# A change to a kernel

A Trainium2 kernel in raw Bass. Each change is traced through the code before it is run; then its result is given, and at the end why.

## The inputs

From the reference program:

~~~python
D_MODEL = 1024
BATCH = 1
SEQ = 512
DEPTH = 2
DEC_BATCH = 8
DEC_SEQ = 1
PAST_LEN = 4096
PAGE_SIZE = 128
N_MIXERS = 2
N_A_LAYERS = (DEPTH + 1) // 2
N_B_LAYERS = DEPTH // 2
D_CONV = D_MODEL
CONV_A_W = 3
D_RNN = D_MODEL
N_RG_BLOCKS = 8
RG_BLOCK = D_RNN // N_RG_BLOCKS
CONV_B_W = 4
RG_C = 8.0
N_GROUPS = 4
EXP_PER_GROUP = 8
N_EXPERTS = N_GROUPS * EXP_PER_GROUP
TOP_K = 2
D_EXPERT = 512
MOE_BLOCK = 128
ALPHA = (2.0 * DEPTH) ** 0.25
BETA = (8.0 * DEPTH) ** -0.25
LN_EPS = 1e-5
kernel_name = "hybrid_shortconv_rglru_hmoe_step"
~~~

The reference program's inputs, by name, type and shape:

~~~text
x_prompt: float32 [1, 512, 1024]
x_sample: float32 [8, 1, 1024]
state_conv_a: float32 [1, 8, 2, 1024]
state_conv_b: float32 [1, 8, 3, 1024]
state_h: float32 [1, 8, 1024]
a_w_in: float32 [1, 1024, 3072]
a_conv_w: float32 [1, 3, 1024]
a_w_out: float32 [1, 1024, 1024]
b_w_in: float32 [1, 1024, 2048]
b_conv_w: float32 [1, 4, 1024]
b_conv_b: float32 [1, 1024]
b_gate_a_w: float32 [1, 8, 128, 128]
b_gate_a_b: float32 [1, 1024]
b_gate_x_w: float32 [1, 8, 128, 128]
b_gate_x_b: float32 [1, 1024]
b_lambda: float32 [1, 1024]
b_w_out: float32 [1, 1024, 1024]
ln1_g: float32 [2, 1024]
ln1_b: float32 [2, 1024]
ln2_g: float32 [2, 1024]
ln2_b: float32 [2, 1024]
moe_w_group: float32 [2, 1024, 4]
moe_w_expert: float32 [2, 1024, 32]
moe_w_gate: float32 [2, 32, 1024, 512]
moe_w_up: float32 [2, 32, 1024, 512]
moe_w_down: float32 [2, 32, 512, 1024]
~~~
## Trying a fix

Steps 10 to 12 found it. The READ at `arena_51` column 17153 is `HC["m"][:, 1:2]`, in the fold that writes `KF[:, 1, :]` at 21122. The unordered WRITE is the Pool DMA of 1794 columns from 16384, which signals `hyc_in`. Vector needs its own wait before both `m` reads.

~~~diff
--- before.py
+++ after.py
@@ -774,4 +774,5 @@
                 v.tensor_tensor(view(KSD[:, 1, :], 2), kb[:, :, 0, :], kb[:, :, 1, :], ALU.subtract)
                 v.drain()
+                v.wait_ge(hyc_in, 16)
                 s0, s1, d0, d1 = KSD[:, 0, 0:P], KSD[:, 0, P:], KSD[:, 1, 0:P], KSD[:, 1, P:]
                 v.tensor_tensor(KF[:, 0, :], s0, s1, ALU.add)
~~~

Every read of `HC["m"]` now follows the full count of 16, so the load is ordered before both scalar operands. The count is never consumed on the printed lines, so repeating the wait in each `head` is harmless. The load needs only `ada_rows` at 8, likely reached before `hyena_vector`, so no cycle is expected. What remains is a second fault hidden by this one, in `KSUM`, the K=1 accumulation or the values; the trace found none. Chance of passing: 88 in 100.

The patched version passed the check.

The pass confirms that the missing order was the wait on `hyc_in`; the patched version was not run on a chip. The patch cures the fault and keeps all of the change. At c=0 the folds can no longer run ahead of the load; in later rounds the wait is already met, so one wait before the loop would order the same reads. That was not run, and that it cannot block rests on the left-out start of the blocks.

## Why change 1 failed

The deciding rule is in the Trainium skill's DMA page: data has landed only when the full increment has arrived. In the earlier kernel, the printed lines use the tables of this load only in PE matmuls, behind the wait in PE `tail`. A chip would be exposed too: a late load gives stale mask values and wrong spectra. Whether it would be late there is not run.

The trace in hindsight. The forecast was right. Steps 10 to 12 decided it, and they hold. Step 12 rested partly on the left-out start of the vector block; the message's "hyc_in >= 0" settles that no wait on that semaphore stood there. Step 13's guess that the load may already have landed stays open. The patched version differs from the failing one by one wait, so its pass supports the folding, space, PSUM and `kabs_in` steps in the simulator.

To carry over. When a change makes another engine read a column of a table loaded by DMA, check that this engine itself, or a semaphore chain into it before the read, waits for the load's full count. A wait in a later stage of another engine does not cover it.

────────

Problem to work on –
Repeat the data above, word for word.

Response to the exercise –
# A change to a kernel

A Trainium2 kernel in raw Bass. Each change is traced through the code before it is run; then its result is given, and at the end why.

## The inputs

From the reference program:

~~~python
D_MODEL = 1024
BATCH = 1
SEQ = 512
DEPTH = 2
DEC_BATCH = 8
DEC_SEQ = 1
PAST_LEN = 4096
PAGE_SIZE = 128
N_MIXERS = 2
N_A_LAYERS = (DEPTH + 1) // 2
N_B_LAYERS = DEPTH // 2
D_CONV = D_MODEL
CONV_A_W = 3
D_RNN = D_MODEL
N_RG_BLOCKS = 8
RG_BLOCK = D_RNN // N_RG_BLOCKS
CONV_B_W = 4
RG_C = 8.0
N_GROUPS = 4
EXP_PER_GROUP = 8
N_EXPERTS = N_GROUPS * EXP_PER_GROUP
TOP_K = 2
D_EXPERT = 512
MOE_BLOCK = 128
ALPHA = (2.0 * DEPTH) ** 0.25
BETA = (8.0 * DEPTH) ** -0.25
LN_EPS = 1e-5
kernel_name = "hybrid_shortconv_rglru_hmoe_step"
~~~

The reference program's inputs, by name, type and shape:

~~~text
x_prompt: float32 [1, 512, 1024]
x_sample: float32 [8, 1, 1024]
state_conv_a: float32 [1, 8, 2, 1024]
state_conv_b: float32 [1, 8, 3, 1024]
state_h: float32 [1, 8, 1024]
a_w_in: float32 [1, 1024, 3072]
a_conv_w: float32 [1, 3, 1024]
a_w_out: float32 [1, 1024, 1024]
b_w_in: float32 [1, 1024, 2048]
b_conv_w: float32 [1, 4, 1024]
b_conv_b: float32 [1, 1024]
b_gate_a_w: float32 [1, 8, 128, 128]
b_gate_a_b: float32 [1, 1024]
b_gate_x_w: float32 [1, 8, 128, 128]
b_gate_x_b: float32 [1, 1024]
b_lambda: float32 [1, 1024]
b_w_out: float32 [1, 1024, 1024]
ln1_g: float32 [2, 1024]
ln1_b: float32 [2, 1024]
ln2_g: float32 [2, 1024]
ln2_b: float32 [2, 1024]
moe_w_group: float32 [2, 1024, 4]
moe_w_expert: float32 [2, 1024, 32]
moe_w_gate: float32 [2, 32, 1024, 512]
moe_w_up: float32 [2, 32, 1024, 512]
moe_w_down: float32 [2, 32, 512, 1024]
~~~
## Trying a fix

Steps 10 to 12 found it. The READ at `arena_51` column 17153 is `HC["m"][:, 1:2]`, in the fold that writes `KF[:, 1, :]` at 21122. The unordered WRITE is the Pool DMA of 1794 columns from 16384, which signals `hyc_in`. Vector needs its own wait before both `m` reads.

~~~diff
--- before.py
+++ after.py
@@ -774,4 +774,5 @@
                 v.tensor_tensor(view(KSD[:, 1, :], 2), kb[:, :, 0, :], kb[:, :, 1, :], ALU.subtract)
                 v.drain()
+                v.wait_ge(hyc_in, 16)
                 s0, s1, d0, d1 = KSD[:, 0, 0:P], KSD[:, 0, P:], KSD[:, 1, 0:P], KSD[:, 1, P:]
                 v.tensor_tensor(KF[:, 0, :], s0, s1, ALU.add)
~~~

Every read of `HC["m"]` now follows the full count of 16, so the load is ordered before both scalar operands. The count is never consumed on the printed lines, so repeating the wait in each `head` is harmless. The load needs only `ada_rows` at 8, likely reached before `hyena_vector`, so no cycle is expected. What remains is a second fault hidden by this one, in `KSUM`, the K=1 accumulation or the values; the trace found none. Chance of passing: 88 in 100.

The patched version passed the check.

The pass confirms that the missing order was the wait on `hyc_in`; the patched version was not run on a chip. The patch cures the fault and keeps all of the change. At c=0 the folds can no longer run ahead of the load; in later rounds the wait is already met, so one wait before the loop would order the same reads. That was not run, and that it cannot block rests on the left-out start of the blocks.

## Why change 1 failed

The deciding rule is in the Trainium skill's DMA page: data has landed only when the full increment has arrived. In the earlier kernel, the printed lines use the tables of this load only in PE matmuls, behind the wait in PE `tail`. A chip would be exposed too: a late load gives stale mask values and wrong spectra. Whether it would be late there is not run.

The trace in hindsight. The forecast was right. Steps 10 to 12 decided it, and they hold. Step 12 rested partly on the left-out start of the vector block; the message's "hyc_in >= 0" settles that no wait on that semaphore stood there. Step 13's guess that the load may already have landed stays open. The patched version differs from the failing one by one wait, so its pass supports the folding, space, PSUM and `kabs_in` steps in the simulator.

To carry over. When a change makes another engine read a column of a table loaded by DMA, check that this engine itself, or a semaphore chain into it before the read, waits for the load's full count. A wait in a later stage of another engine does not cover it.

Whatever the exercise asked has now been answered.